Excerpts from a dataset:
== == ==
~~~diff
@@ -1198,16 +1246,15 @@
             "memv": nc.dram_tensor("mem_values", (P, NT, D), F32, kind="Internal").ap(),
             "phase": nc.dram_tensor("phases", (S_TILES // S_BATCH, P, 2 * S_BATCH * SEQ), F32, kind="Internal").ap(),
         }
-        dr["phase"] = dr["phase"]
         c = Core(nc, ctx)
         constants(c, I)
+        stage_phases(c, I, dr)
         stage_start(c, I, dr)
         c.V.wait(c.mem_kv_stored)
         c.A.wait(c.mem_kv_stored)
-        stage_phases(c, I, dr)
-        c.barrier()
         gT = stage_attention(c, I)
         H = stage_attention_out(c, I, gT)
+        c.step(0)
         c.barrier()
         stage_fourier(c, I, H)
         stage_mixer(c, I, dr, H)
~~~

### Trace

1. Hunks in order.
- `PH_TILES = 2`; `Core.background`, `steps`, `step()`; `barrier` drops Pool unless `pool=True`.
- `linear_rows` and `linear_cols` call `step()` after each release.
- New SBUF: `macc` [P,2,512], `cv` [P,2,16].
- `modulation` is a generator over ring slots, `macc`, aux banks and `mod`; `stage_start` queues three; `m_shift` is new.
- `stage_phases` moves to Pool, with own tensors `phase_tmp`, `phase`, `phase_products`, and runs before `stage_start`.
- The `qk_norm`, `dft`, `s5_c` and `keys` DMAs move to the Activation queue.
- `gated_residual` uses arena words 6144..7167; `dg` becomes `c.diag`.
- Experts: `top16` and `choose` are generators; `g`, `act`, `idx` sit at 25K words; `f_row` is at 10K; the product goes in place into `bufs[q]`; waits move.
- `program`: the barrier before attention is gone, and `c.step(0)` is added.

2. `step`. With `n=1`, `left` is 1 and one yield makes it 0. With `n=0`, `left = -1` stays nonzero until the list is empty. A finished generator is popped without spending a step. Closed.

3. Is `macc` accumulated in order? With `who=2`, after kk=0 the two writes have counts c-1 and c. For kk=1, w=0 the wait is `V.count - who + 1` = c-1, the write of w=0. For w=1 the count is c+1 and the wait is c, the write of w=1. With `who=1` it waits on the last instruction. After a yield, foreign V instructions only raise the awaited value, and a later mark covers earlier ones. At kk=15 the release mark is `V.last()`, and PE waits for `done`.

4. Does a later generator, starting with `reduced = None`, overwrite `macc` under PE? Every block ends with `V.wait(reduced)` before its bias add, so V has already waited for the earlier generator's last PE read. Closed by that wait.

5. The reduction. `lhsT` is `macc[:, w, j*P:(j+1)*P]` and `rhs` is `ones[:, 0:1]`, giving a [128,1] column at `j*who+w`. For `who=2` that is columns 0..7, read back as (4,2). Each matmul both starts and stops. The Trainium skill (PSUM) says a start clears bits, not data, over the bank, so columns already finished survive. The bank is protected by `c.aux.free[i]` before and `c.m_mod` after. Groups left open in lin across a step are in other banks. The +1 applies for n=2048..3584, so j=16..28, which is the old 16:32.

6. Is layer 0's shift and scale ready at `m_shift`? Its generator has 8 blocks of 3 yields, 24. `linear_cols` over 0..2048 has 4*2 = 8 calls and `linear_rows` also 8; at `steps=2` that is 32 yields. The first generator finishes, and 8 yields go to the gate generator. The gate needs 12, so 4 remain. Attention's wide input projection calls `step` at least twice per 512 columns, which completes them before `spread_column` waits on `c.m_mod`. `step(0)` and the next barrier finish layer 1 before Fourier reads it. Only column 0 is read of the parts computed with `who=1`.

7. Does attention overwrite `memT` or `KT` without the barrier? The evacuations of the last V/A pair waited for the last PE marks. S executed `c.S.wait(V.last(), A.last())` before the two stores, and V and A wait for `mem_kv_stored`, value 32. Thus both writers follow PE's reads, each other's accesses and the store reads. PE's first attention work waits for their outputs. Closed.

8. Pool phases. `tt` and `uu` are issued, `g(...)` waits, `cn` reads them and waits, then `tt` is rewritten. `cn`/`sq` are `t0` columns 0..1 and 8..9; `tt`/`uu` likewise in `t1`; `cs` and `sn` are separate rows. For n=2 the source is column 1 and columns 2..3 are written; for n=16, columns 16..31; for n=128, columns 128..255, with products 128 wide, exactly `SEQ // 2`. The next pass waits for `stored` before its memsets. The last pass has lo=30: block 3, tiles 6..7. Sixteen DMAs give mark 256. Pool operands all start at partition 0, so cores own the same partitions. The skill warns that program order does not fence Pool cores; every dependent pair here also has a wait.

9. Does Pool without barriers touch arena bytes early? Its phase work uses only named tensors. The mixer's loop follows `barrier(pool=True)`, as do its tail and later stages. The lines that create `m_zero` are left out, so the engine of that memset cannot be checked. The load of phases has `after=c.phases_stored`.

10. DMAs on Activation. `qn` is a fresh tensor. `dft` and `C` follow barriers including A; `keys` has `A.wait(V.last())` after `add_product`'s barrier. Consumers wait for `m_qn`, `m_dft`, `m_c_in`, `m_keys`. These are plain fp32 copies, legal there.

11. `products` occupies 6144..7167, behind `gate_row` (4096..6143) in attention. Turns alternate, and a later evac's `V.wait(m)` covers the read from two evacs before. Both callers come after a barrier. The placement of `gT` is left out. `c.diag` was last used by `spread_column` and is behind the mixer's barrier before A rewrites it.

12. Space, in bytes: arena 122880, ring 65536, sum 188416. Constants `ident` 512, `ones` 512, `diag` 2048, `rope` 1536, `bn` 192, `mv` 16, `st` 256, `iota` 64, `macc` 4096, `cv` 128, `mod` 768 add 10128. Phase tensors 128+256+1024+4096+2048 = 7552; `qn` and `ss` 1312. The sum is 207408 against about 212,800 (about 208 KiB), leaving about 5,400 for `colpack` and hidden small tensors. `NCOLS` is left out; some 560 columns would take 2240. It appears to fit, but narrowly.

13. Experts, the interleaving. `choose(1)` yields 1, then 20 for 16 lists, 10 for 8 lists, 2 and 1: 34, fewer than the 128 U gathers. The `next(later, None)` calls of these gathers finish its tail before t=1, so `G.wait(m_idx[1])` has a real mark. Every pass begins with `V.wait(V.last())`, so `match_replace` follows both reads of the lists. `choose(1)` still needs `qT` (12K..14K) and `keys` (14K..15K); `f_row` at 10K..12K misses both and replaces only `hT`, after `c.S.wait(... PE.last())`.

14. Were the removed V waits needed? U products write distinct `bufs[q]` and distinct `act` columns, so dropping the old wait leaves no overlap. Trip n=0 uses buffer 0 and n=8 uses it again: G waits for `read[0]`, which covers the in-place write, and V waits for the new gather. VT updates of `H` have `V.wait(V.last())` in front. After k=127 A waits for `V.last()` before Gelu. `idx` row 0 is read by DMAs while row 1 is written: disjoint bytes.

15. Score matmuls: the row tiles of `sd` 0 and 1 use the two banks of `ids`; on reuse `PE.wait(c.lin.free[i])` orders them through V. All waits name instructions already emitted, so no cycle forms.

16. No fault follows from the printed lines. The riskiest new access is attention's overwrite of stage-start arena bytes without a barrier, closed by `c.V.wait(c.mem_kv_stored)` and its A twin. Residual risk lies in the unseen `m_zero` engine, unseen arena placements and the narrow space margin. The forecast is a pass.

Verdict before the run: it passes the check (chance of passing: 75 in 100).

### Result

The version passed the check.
== == ==
WHAT TO WORK ON: What is asked for is an exact copy of the lines above from the one containing "uses arena words" through the one containing "5. The reduction.", and only those.

RESPONSE TO THIS EXERCISE:
- `gated_residual` uses arena words 6144..7167; `dg` becomes `c.diag`.
- Experts: `top16` and `choose` are generators; `g`, `act`, `idx` sit at 25K words; `f_row` is at 10K; the product goes in place into `bufs[q]`; waits move.
- `program`: the barrier before attention is gone, and `c.step(0)` is added.

2. `step`. With `n=1`, `left` is 1 and one yield makes it 0. With `n=0`, `left = -1` stays nonzero until the list is empty. A finished generator is popped without spending a step. Closed.

3. Is `macc` accumulated in order? With `who=2`, after kk=0 the two writes have counts c-1 and c. For kk=1, w=0 the wait is `V.count - who + 1` = c-1, the write of w=0. For w=1 the count is c+1 and the wait is c, the write of w=1. With `who=1` it waits on the last instruction. After a yield, foreign V instructions only raise the awaited value, and a later mark covers earlier ones. At kk=15 the release mark is `V.last()`, and PE waits for `done`.

4. Does a later generator, starting with `reduced = None`, overwrite `macc` under PE? Every block ends with `V.wait(reduced)` before its bias add, so V has already waited for the earlier generator's last PE read. Closed by that wait.

5. The reduction. `lhsT` is `macc[:, w, j*P:(j+1)*P]` and `rhs` is `ones[:, 0:1]`, giving a [128,1] column at `j*who+w`. For `who=2` that is columns 0..7, read back as (4,2). Each matmul both starts and stops. The Trainium skill (PSUM) says a start clears bits, not data, over the bank, so columns already finished survive. The bank is protected by `c.aux.free[i]` before and `c.m_mod` after. Groups left open in lin across a step are in other banks. The +1 applies for n=2048..3584, so j=16..28, which is the old 16:32.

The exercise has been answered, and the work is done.